» **Exercise directions**: Across all entries below, how many lines include "with"? Only the number, please.

═══ Task input ═══

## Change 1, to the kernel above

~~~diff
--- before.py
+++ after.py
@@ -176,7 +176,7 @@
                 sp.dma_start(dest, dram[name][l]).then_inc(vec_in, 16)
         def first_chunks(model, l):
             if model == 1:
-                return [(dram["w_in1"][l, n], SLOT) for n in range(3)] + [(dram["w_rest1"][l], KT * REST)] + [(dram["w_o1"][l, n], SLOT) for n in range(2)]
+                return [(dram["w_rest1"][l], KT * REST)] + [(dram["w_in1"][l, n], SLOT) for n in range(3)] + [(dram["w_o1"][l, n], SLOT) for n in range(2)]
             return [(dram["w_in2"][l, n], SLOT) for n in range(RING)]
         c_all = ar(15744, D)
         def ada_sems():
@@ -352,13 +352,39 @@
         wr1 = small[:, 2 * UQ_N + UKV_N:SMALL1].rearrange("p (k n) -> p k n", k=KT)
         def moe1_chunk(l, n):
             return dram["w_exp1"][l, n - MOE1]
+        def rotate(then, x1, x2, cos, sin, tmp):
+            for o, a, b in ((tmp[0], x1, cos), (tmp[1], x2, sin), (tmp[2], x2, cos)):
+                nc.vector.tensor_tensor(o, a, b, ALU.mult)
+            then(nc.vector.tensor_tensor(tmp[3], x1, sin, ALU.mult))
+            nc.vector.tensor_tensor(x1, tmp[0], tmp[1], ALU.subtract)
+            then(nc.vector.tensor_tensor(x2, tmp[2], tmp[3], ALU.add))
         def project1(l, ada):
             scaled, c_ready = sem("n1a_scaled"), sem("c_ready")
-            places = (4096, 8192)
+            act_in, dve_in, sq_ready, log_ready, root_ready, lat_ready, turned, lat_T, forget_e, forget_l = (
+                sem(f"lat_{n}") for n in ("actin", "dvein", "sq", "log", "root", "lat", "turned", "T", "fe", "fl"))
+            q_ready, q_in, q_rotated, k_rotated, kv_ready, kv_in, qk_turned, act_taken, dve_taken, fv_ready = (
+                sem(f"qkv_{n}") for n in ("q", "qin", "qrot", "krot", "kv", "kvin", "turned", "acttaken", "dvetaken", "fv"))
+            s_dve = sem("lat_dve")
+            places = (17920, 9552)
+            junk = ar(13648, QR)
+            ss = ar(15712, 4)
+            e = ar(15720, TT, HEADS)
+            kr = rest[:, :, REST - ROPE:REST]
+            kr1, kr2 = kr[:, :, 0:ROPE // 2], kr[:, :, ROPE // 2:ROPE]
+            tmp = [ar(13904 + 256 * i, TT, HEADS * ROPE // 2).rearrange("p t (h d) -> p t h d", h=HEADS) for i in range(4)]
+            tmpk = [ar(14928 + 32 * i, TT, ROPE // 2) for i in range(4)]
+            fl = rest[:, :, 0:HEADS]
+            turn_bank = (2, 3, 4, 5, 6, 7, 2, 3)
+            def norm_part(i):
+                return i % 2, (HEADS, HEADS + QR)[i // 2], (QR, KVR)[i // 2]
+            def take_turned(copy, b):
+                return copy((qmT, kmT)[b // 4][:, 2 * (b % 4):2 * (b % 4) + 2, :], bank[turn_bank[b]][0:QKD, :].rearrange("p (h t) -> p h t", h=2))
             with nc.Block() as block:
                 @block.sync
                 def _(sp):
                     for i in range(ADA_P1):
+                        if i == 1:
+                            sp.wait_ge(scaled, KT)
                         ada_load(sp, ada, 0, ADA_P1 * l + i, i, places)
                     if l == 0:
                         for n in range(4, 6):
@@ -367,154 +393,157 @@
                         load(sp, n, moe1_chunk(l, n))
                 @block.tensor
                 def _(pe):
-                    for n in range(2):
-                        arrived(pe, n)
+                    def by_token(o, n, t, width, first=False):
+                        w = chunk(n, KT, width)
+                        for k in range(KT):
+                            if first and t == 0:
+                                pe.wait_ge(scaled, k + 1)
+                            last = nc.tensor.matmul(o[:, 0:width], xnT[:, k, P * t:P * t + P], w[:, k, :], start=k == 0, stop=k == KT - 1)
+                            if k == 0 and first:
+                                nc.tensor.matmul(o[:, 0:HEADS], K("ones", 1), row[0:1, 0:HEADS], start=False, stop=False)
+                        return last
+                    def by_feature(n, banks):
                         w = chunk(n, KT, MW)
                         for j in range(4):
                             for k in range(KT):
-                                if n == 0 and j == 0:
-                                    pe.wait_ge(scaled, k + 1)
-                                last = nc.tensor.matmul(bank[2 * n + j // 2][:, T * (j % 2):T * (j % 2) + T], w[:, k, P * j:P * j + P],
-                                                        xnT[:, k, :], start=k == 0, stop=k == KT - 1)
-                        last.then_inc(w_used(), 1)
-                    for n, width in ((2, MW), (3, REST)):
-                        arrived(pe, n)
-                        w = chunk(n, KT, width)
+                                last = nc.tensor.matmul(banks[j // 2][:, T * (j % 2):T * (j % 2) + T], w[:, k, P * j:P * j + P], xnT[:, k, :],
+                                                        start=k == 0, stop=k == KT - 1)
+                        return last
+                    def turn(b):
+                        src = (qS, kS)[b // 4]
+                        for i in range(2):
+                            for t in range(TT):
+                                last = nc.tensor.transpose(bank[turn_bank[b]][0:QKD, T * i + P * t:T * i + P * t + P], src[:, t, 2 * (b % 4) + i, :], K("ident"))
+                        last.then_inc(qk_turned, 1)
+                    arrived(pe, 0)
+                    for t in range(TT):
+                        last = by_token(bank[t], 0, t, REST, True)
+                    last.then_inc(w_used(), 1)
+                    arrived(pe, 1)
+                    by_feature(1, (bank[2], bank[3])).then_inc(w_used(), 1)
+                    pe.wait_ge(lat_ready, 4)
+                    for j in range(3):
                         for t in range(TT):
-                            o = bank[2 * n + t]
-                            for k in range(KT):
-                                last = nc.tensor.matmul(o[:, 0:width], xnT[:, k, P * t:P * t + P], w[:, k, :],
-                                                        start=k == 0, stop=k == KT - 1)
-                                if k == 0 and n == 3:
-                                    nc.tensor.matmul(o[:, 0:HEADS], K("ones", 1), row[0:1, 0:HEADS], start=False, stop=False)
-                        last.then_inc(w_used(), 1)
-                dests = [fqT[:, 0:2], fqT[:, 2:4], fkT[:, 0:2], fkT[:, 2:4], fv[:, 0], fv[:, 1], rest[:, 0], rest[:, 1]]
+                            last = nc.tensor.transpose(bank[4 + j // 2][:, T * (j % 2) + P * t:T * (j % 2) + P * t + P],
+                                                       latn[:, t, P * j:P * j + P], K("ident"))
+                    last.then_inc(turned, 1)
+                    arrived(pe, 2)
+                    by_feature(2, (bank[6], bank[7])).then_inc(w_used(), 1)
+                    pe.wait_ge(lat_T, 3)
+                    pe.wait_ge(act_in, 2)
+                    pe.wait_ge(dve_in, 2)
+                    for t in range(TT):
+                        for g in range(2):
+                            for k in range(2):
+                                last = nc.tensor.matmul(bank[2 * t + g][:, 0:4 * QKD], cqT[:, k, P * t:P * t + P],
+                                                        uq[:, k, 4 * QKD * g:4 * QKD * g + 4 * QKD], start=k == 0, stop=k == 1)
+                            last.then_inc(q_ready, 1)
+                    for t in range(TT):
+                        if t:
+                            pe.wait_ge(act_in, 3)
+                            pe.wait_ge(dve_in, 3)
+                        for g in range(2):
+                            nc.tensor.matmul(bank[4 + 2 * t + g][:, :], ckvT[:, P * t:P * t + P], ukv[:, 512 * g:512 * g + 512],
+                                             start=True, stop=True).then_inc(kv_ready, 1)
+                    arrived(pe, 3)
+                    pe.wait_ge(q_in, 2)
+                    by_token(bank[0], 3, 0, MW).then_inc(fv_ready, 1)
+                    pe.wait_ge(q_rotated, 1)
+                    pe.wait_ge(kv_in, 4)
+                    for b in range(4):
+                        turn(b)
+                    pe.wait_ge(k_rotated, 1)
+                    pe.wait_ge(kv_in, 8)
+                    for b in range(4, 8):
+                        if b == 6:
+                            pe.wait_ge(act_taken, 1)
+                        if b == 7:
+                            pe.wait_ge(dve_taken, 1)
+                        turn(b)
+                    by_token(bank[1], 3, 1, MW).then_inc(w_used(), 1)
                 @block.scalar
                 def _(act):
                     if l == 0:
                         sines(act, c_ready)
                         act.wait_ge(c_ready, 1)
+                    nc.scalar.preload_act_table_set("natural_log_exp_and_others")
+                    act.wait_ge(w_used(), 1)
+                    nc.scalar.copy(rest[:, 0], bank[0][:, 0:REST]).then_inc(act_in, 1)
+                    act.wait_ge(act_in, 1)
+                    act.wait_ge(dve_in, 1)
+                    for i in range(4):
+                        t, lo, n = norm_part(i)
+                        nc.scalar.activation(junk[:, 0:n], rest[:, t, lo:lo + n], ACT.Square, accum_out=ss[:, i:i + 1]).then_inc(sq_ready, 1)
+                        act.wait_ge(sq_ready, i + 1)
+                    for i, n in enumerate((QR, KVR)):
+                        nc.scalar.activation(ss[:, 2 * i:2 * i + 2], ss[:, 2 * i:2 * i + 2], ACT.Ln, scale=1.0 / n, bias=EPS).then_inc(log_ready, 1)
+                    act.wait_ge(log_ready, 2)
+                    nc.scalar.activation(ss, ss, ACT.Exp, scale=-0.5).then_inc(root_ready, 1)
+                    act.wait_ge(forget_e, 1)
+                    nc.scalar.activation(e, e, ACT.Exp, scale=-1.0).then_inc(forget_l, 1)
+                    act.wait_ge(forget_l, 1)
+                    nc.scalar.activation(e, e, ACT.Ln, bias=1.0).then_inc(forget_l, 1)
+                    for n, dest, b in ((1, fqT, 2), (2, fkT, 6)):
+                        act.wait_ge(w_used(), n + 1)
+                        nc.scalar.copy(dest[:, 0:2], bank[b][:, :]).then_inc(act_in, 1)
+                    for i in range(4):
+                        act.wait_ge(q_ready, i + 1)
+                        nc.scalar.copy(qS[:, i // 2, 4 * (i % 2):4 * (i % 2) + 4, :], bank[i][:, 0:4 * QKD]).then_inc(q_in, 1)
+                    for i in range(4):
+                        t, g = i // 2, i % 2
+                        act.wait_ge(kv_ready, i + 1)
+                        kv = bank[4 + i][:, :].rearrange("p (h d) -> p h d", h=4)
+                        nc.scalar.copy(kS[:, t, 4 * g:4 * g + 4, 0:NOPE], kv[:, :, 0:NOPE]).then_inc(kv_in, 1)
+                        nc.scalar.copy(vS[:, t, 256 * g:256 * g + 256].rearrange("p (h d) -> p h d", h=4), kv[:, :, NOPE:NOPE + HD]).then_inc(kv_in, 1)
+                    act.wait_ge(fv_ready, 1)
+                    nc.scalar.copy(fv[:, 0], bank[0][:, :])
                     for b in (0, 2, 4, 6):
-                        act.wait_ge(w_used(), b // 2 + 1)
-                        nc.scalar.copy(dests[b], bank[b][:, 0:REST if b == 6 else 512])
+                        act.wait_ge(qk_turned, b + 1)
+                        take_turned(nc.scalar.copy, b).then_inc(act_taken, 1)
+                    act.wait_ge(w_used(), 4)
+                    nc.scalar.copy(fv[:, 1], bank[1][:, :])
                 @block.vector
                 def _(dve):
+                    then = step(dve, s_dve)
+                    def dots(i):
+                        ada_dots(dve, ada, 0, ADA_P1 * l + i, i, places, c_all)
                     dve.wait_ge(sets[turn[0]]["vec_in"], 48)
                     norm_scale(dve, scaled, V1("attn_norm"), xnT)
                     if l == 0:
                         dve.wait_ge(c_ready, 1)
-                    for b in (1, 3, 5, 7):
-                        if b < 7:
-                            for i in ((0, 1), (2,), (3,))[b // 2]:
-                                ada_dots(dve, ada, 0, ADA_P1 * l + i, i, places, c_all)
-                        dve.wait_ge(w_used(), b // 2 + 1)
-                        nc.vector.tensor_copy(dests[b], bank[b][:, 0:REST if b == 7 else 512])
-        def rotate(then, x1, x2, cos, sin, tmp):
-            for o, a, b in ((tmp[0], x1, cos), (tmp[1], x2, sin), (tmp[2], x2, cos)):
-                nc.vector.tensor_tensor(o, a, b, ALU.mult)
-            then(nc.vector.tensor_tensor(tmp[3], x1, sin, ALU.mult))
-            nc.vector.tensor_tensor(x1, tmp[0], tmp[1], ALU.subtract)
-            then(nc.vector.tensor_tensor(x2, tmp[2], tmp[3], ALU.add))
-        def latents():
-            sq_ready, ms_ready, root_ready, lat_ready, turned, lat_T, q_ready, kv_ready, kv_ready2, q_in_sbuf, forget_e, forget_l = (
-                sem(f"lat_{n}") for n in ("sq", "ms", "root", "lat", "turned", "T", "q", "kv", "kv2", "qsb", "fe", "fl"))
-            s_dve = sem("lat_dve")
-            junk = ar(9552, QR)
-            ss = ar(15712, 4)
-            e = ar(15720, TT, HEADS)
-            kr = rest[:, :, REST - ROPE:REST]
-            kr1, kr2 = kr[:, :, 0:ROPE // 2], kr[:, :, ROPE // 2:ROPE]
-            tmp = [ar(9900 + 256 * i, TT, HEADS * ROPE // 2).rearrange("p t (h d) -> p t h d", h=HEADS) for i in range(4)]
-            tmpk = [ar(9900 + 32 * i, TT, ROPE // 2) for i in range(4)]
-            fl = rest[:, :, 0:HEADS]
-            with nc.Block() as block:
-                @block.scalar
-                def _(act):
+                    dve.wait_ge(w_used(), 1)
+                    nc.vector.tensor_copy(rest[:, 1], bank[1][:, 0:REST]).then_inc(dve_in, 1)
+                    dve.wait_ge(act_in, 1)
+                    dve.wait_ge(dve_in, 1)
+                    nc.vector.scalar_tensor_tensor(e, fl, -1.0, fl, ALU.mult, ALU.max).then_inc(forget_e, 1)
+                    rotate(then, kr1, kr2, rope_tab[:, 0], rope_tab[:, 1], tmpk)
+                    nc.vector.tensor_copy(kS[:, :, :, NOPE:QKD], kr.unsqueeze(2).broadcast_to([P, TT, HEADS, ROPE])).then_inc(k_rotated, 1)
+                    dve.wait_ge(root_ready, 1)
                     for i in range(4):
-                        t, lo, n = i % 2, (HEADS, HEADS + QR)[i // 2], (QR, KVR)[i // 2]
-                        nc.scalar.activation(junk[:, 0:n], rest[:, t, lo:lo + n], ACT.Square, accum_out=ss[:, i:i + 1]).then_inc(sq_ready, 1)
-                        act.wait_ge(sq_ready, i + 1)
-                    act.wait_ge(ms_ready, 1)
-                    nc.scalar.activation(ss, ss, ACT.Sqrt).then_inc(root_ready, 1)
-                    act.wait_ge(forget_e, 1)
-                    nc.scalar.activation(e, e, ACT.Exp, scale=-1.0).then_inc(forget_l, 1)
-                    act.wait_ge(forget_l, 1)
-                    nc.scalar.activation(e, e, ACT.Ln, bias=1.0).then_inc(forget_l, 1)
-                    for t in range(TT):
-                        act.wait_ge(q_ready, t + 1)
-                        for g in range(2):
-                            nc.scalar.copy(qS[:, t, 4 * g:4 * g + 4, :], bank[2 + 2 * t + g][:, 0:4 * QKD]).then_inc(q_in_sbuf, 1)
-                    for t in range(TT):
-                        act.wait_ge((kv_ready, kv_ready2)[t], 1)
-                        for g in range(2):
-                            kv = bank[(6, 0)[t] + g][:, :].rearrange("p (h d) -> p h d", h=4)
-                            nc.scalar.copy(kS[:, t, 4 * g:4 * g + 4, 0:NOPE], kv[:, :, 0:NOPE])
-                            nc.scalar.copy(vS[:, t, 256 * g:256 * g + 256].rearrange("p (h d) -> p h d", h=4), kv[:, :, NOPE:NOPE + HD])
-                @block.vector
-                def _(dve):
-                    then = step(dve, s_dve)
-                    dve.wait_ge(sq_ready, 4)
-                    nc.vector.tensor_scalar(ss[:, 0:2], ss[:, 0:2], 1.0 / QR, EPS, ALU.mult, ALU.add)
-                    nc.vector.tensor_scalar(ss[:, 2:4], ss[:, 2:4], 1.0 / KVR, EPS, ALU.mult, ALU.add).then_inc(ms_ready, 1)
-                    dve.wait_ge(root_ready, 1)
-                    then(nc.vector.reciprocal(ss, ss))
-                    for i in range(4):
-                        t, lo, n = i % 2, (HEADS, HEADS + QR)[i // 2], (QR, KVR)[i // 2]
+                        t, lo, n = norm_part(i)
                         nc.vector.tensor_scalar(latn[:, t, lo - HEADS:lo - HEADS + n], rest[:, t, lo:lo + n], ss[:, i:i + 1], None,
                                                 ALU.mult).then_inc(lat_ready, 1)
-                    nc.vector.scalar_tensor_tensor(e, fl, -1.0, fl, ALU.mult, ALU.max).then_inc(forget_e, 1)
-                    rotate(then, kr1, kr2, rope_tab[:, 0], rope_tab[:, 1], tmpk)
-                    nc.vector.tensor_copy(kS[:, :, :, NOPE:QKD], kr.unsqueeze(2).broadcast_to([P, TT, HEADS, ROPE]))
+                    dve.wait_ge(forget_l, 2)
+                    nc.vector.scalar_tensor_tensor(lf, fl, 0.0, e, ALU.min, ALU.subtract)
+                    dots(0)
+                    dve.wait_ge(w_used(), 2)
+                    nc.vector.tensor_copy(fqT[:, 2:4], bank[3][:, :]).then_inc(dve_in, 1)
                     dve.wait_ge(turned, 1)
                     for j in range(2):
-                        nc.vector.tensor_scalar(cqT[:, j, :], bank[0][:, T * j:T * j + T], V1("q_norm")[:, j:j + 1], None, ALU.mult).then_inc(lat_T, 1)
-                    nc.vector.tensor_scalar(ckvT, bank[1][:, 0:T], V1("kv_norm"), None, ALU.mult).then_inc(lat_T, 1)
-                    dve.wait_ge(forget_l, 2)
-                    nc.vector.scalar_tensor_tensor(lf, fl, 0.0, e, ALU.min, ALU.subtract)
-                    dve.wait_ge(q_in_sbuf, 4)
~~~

═══

» **Solution for this task**: 2